■ What is expected
Below are lines of data, and only some are wanted. Please repeat exactly those from the line that has "The version deadlocked." through the line that has "If the tiles".

■ Input data

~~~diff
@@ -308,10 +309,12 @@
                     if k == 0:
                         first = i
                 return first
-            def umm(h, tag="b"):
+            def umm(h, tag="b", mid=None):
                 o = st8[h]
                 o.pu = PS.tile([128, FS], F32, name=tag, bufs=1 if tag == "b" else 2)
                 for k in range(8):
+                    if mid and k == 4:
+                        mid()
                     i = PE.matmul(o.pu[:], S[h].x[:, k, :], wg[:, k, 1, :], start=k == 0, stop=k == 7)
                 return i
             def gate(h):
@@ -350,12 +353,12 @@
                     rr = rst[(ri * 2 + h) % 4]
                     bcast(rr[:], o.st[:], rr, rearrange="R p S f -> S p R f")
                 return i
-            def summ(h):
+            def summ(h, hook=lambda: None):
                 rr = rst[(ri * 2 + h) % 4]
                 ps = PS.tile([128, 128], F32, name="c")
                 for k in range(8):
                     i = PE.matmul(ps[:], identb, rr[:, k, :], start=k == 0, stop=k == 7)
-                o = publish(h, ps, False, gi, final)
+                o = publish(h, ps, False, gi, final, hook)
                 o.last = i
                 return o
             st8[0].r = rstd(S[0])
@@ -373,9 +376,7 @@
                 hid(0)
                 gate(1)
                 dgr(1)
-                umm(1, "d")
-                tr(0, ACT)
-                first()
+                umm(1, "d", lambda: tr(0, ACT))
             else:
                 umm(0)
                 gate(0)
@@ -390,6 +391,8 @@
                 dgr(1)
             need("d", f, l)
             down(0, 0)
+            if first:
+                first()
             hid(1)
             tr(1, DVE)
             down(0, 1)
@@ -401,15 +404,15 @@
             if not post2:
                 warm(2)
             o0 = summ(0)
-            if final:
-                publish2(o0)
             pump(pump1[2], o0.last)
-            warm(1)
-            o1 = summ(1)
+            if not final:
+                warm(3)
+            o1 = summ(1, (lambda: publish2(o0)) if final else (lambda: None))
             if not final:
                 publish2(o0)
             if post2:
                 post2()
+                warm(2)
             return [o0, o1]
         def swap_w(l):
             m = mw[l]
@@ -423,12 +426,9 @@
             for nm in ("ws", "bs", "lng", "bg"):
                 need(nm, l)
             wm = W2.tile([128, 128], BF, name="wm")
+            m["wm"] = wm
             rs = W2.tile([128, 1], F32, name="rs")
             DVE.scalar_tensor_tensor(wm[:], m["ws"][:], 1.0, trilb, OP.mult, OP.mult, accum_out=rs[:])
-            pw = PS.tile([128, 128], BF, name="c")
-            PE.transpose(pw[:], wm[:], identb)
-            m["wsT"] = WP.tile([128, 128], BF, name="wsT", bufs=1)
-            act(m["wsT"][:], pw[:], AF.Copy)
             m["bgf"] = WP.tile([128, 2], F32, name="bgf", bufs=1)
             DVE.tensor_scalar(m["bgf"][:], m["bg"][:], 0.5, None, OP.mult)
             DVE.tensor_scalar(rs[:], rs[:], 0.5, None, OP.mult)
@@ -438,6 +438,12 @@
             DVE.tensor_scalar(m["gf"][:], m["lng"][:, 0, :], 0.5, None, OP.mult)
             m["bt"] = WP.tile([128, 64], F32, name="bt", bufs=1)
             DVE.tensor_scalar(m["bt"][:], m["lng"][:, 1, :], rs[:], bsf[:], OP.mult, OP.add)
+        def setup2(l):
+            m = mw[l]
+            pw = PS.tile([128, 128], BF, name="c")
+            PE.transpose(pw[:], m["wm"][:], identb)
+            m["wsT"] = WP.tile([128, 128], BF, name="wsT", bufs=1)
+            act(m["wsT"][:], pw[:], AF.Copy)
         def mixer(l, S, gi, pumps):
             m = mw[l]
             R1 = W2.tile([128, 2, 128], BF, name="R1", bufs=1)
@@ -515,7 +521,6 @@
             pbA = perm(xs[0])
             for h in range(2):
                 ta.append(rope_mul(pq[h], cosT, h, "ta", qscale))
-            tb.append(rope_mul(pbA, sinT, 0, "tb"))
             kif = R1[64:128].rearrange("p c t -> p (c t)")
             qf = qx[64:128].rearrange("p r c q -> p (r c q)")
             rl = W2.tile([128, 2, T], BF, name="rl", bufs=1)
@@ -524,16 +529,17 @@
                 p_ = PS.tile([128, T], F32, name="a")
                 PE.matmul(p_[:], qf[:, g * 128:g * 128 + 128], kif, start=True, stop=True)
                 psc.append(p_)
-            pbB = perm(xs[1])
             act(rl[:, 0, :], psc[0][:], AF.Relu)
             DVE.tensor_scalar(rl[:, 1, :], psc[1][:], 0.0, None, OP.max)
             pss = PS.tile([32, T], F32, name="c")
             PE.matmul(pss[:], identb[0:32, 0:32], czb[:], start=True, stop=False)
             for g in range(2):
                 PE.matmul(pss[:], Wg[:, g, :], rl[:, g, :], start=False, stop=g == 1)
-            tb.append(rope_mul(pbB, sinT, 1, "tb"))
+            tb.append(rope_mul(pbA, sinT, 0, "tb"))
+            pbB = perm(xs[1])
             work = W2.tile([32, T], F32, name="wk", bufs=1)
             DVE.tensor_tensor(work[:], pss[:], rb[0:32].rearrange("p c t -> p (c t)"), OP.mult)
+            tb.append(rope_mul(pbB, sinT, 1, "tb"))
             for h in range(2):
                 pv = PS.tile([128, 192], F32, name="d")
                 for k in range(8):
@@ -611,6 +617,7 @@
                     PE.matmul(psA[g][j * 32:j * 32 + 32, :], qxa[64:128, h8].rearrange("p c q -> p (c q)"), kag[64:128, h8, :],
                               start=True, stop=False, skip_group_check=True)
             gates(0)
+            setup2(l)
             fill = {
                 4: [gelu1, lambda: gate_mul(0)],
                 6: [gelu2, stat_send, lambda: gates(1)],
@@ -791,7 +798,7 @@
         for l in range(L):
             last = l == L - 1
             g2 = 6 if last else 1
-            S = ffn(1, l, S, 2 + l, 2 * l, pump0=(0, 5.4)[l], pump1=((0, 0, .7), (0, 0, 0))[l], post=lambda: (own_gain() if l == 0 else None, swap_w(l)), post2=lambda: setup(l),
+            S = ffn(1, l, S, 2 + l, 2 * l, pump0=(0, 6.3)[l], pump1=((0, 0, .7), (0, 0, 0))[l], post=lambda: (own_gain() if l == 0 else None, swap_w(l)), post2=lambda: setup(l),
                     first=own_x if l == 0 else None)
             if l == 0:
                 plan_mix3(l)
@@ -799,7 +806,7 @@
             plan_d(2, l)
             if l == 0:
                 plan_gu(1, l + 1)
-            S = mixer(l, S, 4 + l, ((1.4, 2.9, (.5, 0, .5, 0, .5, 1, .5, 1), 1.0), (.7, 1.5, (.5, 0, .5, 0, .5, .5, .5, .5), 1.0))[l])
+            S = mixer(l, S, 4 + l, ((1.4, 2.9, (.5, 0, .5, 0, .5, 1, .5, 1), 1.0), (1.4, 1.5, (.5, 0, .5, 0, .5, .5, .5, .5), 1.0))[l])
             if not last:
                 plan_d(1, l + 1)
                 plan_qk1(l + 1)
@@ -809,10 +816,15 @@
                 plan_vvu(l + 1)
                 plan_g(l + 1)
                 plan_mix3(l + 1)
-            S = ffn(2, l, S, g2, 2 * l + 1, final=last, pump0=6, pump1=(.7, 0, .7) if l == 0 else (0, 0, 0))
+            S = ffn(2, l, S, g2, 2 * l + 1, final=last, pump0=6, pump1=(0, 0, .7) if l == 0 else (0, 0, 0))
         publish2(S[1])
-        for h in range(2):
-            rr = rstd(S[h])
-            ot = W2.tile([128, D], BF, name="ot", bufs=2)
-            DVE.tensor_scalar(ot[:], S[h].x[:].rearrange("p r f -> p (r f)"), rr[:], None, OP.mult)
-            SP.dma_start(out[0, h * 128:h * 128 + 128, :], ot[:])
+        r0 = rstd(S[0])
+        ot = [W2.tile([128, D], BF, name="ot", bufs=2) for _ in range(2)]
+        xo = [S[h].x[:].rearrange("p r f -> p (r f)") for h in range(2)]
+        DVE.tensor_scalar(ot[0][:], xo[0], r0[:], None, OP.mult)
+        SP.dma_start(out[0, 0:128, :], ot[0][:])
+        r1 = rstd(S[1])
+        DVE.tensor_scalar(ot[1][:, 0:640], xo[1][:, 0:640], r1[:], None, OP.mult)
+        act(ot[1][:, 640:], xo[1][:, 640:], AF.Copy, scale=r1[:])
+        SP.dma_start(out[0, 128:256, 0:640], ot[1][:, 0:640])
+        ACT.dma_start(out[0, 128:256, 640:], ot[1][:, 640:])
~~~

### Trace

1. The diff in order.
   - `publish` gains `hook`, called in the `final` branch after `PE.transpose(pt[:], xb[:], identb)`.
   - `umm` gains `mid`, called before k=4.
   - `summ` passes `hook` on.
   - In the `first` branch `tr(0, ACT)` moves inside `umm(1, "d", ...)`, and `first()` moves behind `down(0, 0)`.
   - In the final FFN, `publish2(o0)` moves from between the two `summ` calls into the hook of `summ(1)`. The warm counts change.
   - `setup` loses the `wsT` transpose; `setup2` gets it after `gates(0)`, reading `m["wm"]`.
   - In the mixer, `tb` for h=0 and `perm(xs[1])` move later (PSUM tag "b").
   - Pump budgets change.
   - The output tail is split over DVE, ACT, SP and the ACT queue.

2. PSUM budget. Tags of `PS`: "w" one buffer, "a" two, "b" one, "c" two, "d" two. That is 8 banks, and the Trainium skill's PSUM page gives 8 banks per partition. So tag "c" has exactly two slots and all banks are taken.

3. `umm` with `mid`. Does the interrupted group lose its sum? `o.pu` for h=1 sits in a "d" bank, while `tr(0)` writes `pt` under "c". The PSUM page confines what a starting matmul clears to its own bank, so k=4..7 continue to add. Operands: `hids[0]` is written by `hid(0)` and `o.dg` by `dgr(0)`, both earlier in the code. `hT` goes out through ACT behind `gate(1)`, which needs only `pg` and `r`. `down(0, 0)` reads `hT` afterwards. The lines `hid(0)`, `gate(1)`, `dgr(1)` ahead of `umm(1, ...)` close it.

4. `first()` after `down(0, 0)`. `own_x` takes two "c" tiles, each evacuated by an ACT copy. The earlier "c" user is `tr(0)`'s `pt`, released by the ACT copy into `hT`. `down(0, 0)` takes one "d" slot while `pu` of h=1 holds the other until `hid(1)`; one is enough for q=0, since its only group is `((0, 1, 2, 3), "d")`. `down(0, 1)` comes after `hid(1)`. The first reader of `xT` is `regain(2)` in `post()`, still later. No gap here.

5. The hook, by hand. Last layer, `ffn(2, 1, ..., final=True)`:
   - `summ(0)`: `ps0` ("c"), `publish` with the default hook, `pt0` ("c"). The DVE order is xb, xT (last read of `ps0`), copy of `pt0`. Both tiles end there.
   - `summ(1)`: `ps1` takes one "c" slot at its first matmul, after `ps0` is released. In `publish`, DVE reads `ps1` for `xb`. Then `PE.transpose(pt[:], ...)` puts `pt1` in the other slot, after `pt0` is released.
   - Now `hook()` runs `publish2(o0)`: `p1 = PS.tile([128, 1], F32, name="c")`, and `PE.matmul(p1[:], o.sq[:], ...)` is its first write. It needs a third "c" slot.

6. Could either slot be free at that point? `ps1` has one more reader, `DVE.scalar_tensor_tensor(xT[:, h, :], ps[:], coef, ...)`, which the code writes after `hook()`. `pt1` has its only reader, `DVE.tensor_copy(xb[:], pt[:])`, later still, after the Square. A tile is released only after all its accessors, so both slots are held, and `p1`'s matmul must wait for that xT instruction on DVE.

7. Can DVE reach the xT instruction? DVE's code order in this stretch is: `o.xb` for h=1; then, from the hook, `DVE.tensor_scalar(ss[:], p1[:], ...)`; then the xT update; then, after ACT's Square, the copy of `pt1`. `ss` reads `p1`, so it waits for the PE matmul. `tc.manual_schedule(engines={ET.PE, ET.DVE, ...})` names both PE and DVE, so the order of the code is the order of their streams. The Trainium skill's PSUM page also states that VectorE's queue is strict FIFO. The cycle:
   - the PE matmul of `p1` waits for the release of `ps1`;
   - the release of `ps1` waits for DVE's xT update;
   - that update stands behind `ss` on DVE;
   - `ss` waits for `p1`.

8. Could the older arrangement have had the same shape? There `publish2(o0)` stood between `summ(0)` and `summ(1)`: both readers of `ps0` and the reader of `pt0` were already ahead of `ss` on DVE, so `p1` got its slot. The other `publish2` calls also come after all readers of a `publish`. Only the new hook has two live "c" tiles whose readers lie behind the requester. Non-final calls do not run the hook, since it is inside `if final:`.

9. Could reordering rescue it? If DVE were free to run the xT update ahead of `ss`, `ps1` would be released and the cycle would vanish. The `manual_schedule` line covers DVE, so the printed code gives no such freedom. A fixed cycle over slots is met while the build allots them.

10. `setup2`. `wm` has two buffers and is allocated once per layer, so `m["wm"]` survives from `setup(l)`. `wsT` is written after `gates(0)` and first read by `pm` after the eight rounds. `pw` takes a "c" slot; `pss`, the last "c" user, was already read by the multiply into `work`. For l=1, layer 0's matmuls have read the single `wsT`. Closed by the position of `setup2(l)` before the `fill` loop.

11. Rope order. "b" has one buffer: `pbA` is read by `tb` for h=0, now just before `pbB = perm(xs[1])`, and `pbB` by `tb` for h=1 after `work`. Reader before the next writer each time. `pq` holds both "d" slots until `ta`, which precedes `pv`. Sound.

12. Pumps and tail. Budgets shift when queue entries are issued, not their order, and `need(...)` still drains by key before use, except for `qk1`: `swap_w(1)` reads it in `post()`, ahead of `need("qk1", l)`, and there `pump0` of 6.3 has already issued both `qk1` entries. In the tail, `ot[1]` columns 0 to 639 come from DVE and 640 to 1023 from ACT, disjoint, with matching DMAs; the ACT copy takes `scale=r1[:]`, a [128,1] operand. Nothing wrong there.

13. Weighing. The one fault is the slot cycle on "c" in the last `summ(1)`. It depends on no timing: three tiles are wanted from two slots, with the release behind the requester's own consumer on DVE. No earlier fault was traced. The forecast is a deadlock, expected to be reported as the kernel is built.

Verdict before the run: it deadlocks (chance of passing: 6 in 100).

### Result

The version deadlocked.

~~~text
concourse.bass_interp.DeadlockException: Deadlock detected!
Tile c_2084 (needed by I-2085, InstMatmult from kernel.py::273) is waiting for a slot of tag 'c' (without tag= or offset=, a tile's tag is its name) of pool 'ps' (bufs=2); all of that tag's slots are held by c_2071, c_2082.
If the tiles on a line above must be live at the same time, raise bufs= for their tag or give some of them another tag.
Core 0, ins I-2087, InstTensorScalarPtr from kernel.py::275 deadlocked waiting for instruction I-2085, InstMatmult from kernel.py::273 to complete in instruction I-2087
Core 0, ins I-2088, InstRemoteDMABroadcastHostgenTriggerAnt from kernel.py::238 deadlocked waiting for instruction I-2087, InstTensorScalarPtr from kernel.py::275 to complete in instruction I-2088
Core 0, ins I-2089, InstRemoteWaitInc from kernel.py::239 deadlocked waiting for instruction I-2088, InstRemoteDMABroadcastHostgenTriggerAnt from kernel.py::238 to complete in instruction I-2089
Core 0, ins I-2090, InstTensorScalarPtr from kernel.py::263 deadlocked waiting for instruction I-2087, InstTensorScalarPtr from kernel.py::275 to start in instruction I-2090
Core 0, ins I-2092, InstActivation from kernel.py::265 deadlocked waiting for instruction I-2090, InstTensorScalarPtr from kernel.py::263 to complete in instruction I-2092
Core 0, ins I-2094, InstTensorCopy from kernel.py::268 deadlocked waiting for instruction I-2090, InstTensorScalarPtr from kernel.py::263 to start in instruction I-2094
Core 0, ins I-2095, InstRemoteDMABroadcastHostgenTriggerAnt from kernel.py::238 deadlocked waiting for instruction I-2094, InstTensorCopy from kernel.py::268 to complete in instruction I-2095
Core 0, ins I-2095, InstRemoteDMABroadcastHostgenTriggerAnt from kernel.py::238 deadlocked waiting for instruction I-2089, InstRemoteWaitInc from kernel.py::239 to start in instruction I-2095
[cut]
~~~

■ Answer box
The version deadlocked.

~~~text
concourse.bass_interp.DeadlockException: Deadlock detected!
Tile c_2084 (needed by I-2085, InstMatmult from kernel.py::273) is waiting for a slot of tag 'c' (without tag= or offset=, a tile's tag is its name) of pool 'ps' (bufs=2); all of that tag's slots are held by c_2071, c_2082.
If the tiles on a line above must be live at the same time, raise bufs= for their tag or give some of them another tag.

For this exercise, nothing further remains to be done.